The material below holds a span beginning at the line with "copy in pair 2." and ending at the line with "changed kernel again.". Quote that span exactly, both ends included, and only that span.
====================
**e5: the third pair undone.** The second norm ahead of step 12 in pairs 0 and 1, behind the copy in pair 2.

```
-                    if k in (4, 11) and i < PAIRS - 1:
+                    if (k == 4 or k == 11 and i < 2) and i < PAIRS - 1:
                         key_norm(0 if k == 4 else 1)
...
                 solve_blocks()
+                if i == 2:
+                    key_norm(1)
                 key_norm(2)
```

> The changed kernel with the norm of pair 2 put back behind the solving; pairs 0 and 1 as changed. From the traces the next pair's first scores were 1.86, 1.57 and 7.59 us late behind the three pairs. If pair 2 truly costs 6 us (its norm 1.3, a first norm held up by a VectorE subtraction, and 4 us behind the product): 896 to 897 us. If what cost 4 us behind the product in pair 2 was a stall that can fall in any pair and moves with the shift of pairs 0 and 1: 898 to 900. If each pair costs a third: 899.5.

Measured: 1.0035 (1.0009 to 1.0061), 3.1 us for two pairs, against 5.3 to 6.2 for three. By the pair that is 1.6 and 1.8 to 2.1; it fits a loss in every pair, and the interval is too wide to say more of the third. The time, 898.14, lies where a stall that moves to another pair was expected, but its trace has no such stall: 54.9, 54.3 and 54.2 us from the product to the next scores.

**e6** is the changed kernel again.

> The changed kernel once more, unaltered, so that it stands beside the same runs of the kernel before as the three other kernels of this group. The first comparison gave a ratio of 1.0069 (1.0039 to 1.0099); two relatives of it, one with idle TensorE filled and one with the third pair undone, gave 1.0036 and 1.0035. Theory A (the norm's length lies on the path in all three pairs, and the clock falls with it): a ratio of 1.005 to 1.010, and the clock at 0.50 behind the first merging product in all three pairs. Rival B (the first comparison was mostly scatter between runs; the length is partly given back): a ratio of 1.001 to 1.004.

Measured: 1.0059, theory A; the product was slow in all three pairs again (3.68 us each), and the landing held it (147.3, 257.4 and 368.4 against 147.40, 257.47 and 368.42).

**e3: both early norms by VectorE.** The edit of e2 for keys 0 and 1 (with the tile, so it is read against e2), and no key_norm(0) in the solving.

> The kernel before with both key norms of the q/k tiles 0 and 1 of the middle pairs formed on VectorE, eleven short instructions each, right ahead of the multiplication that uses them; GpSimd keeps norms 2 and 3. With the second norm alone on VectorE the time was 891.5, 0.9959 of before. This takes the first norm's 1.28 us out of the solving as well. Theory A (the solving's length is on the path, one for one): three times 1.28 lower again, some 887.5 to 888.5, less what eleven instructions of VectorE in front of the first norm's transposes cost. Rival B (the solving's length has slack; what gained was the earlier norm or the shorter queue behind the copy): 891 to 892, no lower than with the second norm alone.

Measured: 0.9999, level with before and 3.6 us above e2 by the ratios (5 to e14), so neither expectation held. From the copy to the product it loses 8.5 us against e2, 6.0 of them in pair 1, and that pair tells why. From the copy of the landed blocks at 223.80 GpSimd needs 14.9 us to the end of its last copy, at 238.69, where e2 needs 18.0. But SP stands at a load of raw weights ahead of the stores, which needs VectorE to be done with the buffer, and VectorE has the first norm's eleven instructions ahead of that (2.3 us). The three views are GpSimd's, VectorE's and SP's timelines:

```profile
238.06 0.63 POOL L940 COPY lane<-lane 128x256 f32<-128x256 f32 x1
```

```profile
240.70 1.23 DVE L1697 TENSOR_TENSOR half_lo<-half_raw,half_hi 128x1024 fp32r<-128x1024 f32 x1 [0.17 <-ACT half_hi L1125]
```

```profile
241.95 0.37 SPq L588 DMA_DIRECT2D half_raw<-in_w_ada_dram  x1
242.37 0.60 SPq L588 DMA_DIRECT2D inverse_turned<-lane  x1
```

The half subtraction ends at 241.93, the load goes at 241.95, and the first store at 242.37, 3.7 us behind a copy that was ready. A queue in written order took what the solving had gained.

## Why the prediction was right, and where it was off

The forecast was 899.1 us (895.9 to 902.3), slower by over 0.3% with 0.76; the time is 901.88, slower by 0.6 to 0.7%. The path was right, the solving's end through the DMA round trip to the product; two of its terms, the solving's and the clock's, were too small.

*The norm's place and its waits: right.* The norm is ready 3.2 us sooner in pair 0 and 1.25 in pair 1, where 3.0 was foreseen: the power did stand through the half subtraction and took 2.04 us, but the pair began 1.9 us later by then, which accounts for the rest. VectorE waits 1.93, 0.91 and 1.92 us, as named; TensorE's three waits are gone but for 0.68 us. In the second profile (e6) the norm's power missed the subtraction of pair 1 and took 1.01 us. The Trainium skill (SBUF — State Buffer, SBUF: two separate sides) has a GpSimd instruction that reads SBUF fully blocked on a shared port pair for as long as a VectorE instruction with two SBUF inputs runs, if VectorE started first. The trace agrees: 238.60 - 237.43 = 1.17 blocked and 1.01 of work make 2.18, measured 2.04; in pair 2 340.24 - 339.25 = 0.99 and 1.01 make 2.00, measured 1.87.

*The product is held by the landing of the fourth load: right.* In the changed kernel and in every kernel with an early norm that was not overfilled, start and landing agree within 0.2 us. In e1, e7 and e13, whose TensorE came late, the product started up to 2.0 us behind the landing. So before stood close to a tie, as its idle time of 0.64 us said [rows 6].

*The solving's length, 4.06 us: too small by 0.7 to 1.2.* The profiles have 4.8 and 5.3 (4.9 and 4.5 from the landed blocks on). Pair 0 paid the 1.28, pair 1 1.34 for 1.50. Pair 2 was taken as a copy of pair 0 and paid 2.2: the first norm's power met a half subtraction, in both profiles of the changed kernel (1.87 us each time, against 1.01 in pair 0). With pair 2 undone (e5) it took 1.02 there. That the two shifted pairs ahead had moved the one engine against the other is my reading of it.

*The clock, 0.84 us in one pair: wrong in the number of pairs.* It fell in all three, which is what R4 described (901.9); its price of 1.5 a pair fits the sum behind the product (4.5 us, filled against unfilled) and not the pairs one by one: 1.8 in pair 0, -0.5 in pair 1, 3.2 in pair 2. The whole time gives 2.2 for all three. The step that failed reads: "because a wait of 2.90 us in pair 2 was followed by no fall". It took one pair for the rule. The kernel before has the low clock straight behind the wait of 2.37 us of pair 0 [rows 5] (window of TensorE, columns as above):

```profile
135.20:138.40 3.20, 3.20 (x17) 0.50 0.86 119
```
====================
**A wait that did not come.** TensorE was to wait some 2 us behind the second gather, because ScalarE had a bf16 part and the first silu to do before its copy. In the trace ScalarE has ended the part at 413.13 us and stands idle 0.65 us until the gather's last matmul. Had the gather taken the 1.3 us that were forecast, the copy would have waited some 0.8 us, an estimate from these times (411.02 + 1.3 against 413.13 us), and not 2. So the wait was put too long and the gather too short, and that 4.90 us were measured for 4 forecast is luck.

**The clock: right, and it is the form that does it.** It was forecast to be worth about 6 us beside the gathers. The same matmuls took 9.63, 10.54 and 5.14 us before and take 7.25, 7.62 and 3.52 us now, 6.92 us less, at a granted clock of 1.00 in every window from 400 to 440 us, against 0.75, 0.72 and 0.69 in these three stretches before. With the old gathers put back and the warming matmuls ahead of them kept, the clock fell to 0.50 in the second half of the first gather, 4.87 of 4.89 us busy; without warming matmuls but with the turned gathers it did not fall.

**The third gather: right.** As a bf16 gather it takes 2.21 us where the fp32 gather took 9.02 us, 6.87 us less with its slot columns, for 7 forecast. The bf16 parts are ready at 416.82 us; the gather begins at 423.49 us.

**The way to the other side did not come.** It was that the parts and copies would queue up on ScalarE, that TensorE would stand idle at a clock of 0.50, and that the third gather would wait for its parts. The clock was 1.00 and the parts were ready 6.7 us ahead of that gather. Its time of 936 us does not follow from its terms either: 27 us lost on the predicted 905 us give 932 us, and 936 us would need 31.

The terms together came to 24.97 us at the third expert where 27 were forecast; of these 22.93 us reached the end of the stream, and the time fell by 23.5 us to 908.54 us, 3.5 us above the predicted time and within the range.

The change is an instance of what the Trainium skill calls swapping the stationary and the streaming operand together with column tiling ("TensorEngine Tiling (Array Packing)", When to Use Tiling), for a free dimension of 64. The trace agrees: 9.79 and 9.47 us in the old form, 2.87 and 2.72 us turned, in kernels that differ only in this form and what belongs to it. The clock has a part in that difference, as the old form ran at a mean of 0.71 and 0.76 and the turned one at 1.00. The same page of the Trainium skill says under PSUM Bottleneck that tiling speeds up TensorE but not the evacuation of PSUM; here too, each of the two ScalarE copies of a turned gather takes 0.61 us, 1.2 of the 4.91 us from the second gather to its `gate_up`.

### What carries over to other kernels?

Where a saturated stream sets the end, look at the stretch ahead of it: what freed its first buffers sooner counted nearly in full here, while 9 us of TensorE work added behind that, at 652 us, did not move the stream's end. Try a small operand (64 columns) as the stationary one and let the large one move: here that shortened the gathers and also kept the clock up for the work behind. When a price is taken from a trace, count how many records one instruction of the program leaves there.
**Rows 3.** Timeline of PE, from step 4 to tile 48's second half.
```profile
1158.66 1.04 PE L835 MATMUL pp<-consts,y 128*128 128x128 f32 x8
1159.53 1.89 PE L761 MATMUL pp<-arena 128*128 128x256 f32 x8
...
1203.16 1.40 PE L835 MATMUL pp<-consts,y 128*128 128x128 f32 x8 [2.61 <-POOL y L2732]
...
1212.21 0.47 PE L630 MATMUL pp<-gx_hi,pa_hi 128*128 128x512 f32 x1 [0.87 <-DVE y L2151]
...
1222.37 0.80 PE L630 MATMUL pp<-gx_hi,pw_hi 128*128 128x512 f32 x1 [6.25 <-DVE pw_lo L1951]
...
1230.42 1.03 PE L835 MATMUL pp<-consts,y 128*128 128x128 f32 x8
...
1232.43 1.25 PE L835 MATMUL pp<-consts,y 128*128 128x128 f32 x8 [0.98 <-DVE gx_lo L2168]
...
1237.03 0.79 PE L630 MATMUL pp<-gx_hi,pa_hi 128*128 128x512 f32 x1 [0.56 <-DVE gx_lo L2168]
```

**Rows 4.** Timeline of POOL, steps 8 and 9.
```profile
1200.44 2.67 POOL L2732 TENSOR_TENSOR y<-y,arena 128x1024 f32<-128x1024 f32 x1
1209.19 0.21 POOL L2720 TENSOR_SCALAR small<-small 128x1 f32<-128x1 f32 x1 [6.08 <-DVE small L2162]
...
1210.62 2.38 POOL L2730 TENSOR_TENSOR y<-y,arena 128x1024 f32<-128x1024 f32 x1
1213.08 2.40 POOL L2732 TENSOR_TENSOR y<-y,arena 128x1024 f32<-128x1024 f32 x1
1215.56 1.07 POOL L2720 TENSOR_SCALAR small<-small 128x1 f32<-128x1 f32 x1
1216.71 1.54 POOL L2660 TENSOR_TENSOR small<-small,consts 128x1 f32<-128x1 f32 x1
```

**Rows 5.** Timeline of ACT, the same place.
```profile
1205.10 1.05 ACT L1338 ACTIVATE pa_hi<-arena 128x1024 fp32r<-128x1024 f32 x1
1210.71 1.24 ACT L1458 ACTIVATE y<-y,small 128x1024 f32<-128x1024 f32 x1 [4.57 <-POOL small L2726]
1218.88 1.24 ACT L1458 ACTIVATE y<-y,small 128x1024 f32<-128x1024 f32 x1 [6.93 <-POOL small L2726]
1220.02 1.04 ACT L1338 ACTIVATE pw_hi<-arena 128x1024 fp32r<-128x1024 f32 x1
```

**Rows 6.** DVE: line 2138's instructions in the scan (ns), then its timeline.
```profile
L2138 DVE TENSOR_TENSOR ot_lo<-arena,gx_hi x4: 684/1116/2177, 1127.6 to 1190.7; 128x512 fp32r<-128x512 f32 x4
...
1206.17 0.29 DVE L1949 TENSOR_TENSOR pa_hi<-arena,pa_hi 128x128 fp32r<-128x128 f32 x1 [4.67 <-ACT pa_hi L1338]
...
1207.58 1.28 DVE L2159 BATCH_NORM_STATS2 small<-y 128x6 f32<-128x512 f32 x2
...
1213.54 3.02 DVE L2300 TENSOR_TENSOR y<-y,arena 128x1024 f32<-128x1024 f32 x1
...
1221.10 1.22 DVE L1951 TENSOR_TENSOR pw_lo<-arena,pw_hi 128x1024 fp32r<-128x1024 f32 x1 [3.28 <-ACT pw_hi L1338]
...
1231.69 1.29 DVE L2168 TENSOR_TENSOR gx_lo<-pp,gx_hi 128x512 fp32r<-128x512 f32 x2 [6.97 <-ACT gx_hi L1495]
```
====================
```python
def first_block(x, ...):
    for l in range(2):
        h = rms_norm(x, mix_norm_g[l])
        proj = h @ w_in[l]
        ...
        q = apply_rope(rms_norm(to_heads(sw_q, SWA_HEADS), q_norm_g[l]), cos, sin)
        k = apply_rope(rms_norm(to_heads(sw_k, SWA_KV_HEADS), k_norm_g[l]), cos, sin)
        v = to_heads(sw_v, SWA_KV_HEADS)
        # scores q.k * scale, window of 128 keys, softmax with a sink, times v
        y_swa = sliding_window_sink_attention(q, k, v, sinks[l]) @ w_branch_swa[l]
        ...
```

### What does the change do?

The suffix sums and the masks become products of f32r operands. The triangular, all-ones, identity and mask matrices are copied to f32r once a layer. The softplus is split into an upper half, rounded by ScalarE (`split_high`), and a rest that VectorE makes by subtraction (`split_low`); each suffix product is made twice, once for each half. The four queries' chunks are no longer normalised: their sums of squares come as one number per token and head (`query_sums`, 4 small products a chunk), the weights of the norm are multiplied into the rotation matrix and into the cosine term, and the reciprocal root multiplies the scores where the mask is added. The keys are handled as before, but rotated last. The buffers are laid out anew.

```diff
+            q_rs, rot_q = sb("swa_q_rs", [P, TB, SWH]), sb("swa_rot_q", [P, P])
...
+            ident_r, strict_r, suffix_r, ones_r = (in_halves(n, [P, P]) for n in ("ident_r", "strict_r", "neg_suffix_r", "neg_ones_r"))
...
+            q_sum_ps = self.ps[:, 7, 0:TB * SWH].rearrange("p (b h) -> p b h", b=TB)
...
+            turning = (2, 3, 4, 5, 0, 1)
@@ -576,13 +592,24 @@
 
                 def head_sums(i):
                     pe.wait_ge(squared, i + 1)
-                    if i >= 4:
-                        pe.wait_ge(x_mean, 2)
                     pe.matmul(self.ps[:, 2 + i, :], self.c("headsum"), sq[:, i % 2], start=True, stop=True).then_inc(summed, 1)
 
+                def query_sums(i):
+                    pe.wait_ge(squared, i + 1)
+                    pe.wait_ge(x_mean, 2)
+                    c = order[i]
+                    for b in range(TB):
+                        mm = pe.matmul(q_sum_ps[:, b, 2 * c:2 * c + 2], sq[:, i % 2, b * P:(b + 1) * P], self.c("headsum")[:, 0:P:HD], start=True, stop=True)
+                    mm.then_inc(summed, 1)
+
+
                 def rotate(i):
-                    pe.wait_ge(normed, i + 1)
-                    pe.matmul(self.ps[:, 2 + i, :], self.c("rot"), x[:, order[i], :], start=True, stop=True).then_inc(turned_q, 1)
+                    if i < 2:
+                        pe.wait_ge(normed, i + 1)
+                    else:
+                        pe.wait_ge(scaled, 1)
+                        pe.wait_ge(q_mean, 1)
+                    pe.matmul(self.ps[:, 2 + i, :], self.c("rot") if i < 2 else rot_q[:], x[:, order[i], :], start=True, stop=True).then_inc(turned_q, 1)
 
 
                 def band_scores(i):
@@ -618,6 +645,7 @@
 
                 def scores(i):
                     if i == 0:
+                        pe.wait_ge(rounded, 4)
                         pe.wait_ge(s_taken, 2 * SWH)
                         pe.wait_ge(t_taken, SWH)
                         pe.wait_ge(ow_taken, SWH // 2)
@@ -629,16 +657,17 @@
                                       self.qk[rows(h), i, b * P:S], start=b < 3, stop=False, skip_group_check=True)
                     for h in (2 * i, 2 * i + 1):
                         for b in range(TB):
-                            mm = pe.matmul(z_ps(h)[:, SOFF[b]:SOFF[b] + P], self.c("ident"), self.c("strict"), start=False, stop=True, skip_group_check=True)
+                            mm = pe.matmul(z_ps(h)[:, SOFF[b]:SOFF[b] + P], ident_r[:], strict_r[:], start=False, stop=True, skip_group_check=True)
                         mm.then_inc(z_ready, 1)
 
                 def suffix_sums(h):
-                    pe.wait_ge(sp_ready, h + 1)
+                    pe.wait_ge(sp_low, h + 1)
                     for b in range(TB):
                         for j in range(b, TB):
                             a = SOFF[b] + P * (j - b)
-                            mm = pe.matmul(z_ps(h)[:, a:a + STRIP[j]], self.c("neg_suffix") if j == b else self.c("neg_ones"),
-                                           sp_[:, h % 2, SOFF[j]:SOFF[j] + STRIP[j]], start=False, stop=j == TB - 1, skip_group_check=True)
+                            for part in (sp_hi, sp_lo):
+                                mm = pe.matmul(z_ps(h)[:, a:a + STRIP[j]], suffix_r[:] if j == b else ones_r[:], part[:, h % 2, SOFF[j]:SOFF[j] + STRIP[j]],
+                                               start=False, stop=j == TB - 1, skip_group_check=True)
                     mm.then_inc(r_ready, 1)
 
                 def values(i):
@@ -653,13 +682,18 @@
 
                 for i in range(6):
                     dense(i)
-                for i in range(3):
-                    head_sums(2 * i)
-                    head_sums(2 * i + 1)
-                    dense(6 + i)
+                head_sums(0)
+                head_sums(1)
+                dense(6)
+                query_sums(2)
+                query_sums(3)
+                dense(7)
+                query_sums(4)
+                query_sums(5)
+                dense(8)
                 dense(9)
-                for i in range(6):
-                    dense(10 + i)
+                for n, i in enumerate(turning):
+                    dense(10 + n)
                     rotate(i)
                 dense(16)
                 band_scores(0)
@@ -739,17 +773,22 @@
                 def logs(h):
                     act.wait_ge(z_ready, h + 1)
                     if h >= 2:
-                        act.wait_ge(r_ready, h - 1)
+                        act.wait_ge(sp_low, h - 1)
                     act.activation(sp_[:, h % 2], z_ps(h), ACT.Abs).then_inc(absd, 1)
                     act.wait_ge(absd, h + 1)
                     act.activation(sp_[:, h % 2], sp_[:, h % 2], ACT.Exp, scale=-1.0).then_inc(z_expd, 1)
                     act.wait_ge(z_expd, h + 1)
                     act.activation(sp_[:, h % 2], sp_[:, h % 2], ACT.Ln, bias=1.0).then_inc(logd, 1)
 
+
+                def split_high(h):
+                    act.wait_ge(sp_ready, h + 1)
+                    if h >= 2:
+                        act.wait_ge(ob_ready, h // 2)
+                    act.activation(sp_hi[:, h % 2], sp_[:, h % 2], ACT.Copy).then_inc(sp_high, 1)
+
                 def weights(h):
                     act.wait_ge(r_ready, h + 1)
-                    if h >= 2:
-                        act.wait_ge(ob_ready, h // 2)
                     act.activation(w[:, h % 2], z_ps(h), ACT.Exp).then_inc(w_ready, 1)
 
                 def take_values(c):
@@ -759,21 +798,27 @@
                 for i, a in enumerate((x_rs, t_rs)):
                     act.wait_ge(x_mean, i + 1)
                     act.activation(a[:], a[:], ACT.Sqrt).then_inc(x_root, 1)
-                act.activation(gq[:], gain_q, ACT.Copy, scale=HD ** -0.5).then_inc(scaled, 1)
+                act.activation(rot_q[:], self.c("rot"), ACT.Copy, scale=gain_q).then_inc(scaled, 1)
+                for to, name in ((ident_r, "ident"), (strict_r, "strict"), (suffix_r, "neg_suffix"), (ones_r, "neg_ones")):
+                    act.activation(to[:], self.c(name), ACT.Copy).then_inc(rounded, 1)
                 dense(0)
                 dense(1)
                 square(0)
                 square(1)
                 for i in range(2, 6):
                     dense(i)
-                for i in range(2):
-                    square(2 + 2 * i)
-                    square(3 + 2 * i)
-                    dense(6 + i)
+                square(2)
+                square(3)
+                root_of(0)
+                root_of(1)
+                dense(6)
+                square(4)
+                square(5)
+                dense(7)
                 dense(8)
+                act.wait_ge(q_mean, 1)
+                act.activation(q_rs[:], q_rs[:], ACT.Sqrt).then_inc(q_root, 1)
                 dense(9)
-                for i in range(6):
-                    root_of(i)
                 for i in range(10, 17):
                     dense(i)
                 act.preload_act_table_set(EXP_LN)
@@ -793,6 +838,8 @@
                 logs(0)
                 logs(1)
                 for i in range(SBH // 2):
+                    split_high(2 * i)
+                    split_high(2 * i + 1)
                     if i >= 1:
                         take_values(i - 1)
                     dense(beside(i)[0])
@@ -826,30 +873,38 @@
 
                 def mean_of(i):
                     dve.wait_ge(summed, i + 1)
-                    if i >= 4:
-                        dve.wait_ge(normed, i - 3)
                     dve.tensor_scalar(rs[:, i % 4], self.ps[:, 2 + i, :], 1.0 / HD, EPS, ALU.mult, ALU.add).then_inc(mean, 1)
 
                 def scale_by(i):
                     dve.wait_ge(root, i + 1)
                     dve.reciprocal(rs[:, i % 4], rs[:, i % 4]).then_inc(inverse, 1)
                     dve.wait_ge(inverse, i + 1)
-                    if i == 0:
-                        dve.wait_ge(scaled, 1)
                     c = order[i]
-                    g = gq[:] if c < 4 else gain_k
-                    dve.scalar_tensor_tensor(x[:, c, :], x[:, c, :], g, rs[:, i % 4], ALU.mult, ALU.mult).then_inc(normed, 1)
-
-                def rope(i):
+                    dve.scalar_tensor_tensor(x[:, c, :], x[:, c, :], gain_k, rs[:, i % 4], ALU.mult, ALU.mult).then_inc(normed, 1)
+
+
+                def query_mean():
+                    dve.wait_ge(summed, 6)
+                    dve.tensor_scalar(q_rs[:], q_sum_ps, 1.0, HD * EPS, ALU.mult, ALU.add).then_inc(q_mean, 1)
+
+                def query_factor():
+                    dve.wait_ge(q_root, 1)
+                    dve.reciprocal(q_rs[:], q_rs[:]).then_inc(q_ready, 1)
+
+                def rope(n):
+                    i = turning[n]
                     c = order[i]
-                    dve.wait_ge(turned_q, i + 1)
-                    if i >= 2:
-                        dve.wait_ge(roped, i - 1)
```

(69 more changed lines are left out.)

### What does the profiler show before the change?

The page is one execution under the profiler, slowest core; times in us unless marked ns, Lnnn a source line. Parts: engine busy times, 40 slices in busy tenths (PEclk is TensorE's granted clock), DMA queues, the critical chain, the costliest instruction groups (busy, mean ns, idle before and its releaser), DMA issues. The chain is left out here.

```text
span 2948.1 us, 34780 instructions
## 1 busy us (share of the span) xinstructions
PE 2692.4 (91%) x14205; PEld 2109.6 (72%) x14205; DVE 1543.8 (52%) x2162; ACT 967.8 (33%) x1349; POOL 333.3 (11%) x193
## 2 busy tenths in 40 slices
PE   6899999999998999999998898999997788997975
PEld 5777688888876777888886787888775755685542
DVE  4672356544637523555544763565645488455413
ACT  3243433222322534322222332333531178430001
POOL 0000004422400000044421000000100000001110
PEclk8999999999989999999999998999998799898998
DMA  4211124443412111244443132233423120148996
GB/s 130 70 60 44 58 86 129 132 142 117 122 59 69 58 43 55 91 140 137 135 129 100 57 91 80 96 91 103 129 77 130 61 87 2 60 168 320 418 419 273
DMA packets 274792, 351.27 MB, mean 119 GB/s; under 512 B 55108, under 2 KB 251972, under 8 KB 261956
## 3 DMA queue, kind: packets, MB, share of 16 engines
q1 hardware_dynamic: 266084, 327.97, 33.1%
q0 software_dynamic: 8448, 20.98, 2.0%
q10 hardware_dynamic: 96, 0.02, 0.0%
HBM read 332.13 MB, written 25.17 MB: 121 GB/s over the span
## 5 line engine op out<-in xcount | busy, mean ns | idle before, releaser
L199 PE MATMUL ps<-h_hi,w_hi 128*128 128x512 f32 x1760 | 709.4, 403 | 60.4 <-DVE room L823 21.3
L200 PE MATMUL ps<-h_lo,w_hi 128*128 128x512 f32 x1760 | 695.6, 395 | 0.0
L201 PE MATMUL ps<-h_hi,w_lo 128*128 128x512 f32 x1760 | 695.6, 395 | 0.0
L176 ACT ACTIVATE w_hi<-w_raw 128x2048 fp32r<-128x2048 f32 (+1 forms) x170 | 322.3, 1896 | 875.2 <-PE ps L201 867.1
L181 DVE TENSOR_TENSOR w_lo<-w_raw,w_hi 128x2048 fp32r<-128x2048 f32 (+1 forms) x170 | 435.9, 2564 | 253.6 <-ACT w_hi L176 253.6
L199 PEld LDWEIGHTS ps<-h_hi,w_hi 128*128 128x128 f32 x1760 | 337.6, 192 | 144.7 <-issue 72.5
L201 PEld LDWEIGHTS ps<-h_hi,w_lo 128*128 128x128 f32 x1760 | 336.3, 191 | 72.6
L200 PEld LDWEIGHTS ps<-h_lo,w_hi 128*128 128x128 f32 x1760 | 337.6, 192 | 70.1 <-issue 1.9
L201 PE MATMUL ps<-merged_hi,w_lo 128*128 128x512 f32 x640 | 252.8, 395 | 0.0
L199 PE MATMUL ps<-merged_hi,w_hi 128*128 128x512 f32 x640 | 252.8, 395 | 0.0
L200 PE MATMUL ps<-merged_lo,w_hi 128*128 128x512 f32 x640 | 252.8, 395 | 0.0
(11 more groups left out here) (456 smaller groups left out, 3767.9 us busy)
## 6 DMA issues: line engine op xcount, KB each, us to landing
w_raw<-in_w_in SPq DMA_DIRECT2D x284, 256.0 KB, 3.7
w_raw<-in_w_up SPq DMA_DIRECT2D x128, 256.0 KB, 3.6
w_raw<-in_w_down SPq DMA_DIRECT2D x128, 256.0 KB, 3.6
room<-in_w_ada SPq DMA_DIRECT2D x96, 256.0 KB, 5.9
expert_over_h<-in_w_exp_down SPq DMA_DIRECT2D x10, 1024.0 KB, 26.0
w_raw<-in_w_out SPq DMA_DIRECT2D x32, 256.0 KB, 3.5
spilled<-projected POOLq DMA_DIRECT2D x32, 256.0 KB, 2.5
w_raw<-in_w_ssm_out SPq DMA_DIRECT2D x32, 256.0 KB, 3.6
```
====================
* _Problem solution_
**e5: the third pair undone.** The second norm ahead of step 12 in pairs 0 and 1, behind the copy in pair 2.

```
-                    if k in (4, 11) and i < PAIRS - 1:
+                    if (k == 4 or k == 11 and i < 2) and i < PAIRS - 1:
                         key_norm(0 if k == 4 else 1)
...
                 solve_blocks()
+                if i == 2:
+                    key_norm(1)
                 key_norm(2)
```

> The changed kernel with the norm of pair 2 put back behind the solving; pairs 0 and 1 as changed. From the traces the next pair's first scores were 1.86, 1.57 and 7.59 us late behind the three pairs. If pair 2 truly costs 6 us (its norm 1.3, a first norm held up by a VectorE subtraction, and 4 us behind the product): 896 to 897 us. If what cost 4 us behind the product in pair 2 was a stall that can fall in any pair and moves with the shift of pairs 0 and 1: 898 to 900. If each pair costs a third: 899.5.

Measured: 1.0035 (1.0009 to 1.0061), 3.1 us for two pairs, against 5.3 to 6.2 for three. By the pair that is 1.6 and 1.8 to 2.1; it fits a loss in every pair, and the interval is too wide to say more of the third. The time, 898.14, lies where a stall that moves to another pair was expected, but its trace has no such stall: 54.9, 54.3 and 54.2 us from the product to the next scores.

**e6** is the changed kernel again.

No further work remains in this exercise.